EXERCISE OBJECTIVE: Go through the material below and count the lines in which the word "instructions" occurs; the only output is the number.
_ _ _
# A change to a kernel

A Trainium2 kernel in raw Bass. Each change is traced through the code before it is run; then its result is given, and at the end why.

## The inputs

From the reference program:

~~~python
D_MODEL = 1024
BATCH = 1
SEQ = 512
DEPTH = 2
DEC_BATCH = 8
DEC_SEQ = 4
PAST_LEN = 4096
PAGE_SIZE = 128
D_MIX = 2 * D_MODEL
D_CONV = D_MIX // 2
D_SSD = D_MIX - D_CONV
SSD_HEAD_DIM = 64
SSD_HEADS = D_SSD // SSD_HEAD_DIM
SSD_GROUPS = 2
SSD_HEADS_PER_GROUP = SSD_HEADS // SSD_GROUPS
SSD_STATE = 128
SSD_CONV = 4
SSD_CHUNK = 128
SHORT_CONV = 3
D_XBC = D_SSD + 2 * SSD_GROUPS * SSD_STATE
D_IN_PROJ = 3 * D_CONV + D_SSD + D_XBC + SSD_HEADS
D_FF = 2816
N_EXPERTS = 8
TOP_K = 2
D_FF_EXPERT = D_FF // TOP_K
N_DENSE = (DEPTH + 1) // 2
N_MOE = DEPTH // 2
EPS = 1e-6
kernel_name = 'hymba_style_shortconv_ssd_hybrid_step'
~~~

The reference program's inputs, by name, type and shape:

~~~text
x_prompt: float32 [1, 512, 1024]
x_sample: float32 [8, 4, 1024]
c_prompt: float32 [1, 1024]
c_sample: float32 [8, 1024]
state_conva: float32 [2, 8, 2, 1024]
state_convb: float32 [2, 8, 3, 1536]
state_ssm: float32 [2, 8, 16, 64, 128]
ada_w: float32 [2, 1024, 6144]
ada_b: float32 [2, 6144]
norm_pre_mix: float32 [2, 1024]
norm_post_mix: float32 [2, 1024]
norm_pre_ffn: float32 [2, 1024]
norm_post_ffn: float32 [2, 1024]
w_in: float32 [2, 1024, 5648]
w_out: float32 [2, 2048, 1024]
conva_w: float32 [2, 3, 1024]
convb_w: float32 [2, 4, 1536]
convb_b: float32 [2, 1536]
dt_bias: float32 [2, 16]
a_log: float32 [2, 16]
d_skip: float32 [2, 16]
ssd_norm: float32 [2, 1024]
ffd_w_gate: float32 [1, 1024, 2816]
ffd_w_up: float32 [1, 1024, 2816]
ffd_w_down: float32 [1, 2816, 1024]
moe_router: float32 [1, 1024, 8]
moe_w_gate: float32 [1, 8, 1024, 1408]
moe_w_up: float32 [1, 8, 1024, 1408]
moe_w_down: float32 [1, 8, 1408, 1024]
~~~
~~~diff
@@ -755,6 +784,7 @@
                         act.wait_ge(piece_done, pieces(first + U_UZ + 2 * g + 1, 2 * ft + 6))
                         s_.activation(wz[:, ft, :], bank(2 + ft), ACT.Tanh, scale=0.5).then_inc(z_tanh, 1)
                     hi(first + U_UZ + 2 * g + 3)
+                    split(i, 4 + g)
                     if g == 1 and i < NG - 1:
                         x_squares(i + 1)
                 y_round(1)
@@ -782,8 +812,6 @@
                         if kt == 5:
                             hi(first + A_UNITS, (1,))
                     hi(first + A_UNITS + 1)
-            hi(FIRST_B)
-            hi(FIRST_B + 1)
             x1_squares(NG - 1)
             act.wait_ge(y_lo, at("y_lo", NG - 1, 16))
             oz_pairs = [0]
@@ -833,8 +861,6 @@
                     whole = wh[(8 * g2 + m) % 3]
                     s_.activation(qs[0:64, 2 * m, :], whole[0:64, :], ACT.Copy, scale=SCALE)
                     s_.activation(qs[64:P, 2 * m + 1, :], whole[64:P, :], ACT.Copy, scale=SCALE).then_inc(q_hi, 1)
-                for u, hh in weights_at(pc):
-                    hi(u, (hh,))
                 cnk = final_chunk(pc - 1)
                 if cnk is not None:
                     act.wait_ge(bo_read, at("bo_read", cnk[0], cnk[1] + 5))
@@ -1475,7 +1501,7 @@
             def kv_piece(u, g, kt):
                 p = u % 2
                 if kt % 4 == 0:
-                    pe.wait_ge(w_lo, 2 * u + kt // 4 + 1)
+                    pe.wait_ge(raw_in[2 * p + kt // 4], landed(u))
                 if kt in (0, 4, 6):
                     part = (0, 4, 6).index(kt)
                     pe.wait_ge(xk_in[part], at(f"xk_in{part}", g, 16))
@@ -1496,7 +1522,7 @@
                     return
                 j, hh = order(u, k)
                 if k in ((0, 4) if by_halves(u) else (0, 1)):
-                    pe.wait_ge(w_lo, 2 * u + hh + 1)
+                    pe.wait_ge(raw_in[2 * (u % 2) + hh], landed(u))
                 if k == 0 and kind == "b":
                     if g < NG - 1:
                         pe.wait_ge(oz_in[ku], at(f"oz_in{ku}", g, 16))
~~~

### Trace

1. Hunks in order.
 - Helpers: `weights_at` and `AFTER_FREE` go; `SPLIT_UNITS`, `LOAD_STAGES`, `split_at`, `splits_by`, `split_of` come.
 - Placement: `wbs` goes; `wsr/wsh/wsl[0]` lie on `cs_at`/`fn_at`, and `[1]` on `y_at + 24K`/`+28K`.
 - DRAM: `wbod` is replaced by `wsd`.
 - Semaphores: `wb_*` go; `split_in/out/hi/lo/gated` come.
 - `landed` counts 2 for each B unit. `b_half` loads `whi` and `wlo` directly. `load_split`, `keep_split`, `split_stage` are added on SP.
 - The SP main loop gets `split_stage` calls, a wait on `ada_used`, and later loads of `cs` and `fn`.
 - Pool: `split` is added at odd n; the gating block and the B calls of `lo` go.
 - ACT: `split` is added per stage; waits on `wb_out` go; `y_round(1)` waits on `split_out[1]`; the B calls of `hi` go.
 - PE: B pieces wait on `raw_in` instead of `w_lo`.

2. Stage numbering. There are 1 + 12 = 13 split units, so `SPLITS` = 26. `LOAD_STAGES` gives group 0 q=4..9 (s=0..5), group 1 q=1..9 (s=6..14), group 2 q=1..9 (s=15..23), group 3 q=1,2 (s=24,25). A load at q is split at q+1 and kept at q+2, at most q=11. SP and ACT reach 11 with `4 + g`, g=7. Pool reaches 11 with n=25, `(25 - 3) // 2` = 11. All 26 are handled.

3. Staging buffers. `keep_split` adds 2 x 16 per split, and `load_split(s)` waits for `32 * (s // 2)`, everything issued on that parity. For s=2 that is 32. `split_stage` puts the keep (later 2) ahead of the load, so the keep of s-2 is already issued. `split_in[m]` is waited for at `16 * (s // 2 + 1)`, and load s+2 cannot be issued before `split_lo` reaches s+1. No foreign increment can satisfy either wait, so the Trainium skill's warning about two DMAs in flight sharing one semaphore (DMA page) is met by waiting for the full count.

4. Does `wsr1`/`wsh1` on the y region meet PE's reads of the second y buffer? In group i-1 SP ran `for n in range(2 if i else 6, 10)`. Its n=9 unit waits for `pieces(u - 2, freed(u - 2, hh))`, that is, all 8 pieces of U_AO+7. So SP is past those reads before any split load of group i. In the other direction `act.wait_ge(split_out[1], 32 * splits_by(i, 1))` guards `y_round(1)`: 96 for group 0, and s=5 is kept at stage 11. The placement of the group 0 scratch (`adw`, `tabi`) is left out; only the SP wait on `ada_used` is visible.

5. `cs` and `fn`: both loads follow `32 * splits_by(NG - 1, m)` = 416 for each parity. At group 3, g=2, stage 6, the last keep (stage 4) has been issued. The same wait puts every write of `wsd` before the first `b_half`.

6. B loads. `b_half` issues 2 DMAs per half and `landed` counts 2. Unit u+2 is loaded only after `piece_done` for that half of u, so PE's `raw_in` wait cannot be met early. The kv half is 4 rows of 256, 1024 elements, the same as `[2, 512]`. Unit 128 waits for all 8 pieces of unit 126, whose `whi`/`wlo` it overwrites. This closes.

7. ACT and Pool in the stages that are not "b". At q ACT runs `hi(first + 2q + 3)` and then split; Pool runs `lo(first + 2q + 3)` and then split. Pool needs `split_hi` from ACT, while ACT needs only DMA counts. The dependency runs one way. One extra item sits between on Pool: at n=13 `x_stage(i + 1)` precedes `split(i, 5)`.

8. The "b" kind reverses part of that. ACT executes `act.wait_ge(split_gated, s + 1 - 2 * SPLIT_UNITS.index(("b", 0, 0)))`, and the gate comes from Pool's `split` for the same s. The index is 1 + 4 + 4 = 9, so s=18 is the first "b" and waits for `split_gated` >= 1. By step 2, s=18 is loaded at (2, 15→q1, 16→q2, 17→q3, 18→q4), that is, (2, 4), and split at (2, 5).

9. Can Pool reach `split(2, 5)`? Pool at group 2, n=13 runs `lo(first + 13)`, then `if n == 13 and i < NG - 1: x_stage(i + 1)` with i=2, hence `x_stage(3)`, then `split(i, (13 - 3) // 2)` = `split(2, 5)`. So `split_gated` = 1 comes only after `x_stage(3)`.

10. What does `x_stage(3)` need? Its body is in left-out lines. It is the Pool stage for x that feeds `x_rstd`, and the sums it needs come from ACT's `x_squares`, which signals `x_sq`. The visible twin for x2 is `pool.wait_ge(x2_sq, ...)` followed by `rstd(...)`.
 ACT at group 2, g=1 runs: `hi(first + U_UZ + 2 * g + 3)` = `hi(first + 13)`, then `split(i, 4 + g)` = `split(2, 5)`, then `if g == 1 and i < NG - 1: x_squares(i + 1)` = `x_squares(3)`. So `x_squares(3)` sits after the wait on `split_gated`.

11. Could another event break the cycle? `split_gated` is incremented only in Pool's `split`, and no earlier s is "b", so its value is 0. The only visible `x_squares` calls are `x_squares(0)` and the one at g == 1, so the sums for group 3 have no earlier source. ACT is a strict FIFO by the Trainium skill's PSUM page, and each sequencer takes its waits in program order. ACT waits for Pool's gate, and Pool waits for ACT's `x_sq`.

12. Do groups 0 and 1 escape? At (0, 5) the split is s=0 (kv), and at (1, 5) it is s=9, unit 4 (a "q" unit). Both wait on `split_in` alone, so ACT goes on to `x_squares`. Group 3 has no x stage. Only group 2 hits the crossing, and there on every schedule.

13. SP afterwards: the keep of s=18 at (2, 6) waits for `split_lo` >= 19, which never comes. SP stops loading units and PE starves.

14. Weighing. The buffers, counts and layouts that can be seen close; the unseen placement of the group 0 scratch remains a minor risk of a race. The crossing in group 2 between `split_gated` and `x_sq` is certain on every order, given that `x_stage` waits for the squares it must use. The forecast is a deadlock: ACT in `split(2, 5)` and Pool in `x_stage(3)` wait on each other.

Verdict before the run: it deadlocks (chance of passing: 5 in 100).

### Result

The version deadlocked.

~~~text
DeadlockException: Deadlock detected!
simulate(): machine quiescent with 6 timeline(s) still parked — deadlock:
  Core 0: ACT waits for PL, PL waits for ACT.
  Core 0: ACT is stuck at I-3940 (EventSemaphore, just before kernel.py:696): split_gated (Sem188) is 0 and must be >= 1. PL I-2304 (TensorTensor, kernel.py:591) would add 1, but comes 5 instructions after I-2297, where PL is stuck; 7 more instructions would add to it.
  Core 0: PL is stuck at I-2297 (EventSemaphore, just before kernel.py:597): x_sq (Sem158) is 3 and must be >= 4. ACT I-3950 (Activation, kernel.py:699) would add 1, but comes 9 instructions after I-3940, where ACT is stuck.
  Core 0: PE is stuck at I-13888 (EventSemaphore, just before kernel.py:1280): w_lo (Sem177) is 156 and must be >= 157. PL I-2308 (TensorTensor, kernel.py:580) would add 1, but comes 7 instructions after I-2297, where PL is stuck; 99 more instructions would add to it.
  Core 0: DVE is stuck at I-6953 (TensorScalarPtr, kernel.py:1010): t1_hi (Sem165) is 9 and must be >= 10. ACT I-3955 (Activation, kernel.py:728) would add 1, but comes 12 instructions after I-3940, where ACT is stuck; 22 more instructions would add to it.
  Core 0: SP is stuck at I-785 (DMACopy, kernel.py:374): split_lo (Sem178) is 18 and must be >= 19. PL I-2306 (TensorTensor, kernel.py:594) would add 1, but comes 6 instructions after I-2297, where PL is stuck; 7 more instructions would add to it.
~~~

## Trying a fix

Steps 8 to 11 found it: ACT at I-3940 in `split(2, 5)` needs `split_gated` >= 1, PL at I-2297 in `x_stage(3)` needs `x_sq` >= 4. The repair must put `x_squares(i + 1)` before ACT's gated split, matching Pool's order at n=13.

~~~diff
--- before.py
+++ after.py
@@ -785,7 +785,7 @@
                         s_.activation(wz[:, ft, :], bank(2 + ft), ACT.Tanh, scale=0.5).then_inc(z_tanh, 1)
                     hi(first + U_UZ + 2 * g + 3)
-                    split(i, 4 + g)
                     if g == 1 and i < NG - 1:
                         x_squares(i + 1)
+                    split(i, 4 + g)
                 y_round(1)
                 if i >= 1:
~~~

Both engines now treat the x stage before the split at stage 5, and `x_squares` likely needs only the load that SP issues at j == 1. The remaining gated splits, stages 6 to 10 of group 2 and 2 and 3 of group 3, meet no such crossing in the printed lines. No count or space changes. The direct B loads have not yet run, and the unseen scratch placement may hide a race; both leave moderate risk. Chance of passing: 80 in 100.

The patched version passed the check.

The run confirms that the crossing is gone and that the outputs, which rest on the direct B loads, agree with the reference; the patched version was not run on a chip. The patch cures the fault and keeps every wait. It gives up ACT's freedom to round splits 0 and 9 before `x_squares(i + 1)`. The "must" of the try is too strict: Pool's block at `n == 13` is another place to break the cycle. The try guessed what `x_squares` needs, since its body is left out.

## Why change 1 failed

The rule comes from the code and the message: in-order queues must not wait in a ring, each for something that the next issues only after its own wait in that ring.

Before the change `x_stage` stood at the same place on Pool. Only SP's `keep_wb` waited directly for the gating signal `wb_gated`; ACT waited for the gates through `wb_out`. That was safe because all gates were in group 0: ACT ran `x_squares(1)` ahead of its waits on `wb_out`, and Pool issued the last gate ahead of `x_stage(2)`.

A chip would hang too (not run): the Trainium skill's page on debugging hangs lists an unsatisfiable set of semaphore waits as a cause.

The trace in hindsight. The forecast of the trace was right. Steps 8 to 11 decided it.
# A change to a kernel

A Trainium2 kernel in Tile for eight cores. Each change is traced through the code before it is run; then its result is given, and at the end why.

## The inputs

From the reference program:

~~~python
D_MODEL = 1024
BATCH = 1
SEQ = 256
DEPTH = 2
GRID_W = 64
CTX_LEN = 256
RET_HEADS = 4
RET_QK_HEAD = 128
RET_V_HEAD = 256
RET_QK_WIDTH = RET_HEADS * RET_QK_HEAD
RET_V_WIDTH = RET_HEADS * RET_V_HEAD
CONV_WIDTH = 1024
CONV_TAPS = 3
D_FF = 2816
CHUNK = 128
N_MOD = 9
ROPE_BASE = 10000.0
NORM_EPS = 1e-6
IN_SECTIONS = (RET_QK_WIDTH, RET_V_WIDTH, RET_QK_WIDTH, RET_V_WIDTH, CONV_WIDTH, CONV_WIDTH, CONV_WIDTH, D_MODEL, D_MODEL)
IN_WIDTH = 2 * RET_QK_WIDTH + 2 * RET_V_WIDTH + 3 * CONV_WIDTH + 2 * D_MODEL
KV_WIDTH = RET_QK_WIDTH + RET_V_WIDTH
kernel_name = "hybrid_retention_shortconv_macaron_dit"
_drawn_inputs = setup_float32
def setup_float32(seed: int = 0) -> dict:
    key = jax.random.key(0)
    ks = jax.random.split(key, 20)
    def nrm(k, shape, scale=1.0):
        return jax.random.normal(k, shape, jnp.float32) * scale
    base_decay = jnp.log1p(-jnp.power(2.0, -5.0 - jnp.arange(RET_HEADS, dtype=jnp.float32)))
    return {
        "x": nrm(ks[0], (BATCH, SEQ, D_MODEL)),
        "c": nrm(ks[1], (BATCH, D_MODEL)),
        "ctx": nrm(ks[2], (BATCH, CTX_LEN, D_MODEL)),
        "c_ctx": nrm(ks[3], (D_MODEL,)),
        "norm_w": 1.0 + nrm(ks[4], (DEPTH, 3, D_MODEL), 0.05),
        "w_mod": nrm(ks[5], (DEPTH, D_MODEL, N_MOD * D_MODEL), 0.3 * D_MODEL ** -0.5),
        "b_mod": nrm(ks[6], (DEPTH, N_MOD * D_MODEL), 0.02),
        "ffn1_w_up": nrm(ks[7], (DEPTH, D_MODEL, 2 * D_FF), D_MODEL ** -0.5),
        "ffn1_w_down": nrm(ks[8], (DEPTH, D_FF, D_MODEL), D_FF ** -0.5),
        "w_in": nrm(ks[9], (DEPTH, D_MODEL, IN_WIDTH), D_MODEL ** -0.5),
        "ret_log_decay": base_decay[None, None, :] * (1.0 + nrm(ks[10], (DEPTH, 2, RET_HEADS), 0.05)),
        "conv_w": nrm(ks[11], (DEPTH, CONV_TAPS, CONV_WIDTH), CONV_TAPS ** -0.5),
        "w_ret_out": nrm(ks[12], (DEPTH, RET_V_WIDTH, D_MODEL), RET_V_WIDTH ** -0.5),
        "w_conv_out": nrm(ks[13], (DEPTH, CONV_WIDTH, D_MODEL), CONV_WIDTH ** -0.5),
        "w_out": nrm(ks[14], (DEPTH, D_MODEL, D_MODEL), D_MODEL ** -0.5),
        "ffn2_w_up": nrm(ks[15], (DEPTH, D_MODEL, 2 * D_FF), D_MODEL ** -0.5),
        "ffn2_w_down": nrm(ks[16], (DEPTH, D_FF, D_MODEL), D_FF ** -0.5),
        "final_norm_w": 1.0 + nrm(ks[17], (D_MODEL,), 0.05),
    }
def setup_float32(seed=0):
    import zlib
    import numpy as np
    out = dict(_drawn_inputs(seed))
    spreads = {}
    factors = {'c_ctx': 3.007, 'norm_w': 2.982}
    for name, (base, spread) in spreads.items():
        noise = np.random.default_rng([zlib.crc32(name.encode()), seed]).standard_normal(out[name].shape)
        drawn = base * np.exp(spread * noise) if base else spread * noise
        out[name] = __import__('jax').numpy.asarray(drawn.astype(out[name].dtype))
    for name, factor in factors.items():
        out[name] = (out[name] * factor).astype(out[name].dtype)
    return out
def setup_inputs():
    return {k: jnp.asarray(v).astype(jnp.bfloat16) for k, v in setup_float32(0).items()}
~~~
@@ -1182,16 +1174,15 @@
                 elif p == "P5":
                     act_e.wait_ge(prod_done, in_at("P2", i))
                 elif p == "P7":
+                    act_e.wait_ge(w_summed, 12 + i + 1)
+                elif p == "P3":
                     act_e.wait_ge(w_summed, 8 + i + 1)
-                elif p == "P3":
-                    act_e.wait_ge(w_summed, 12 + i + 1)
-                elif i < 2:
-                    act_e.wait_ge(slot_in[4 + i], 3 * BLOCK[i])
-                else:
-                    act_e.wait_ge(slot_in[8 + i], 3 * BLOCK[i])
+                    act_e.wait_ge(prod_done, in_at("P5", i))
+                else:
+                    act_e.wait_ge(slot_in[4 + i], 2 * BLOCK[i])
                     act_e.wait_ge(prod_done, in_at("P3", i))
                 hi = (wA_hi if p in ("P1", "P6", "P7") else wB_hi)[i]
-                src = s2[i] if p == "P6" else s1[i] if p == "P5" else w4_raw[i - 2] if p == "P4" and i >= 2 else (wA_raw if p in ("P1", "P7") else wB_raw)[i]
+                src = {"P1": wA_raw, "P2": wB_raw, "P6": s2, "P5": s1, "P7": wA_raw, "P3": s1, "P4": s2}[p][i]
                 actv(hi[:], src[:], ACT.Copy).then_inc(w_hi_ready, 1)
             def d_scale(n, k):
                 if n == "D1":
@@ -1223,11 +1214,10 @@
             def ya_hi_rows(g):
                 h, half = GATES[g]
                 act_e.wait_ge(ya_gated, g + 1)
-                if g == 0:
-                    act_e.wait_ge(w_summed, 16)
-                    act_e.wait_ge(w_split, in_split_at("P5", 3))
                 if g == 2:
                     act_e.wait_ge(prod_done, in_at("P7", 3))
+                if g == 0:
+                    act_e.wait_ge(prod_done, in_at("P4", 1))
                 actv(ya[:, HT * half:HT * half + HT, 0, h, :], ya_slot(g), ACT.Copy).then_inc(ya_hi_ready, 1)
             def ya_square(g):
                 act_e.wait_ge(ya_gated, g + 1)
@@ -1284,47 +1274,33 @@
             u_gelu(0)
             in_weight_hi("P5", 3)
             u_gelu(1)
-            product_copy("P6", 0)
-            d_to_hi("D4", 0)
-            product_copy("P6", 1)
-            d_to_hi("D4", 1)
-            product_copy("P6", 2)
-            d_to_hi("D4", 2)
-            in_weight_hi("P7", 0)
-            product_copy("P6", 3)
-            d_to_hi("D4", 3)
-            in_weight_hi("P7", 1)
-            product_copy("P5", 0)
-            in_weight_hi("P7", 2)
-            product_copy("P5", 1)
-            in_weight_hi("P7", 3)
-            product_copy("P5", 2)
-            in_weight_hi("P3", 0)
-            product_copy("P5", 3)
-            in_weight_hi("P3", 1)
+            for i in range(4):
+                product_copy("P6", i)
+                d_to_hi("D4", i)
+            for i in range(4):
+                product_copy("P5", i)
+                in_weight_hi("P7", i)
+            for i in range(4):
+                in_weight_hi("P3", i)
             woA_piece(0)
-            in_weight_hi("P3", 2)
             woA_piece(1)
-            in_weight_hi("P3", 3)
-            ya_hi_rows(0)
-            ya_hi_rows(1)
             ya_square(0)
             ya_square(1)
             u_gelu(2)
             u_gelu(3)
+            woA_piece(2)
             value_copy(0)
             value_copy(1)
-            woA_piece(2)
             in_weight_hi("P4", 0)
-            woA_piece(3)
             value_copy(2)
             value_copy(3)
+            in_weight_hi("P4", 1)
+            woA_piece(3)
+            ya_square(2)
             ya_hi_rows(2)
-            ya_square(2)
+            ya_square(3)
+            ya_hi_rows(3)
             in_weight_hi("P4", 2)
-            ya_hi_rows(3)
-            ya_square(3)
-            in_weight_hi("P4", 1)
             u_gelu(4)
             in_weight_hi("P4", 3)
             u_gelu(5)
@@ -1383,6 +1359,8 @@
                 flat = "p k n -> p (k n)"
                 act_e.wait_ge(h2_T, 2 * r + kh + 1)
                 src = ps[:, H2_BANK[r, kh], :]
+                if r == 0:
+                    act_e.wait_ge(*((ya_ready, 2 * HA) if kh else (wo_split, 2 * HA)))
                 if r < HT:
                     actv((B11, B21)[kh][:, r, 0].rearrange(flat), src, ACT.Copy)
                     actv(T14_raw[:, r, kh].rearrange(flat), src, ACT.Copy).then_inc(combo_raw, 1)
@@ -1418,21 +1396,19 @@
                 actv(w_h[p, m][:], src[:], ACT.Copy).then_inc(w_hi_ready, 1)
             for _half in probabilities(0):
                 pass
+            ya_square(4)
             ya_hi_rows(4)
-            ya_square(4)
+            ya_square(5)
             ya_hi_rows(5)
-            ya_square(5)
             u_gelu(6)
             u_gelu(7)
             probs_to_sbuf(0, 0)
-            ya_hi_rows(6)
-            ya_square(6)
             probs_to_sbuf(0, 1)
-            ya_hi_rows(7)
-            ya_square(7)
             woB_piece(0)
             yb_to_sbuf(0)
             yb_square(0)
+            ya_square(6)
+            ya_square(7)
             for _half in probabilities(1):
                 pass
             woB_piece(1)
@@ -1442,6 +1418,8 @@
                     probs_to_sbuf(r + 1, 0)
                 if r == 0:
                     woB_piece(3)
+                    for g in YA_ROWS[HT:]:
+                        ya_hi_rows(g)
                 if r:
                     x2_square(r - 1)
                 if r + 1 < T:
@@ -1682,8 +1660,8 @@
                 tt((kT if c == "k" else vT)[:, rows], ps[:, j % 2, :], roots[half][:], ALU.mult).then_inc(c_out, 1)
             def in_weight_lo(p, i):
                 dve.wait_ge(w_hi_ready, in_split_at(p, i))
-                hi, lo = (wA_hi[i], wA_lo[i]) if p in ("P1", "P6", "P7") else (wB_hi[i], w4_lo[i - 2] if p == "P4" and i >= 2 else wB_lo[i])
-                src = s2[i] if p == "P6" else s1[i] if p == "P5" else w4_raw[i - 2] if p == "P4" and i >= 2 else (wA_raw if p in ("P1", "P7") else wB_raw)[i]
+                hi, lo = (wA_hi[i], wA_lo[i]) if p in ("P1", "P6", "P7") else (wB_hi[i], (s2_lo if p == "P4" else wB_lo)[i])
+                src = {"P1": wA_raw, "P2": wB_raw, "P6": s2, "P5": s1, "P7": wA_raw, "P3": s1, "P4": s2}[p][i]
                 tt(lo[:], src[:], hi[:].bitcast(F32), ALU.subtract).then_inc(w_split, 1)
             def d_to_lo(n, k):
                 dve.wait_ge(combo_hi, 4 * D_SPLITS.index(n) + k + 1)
_ _ _
ANSWER: 5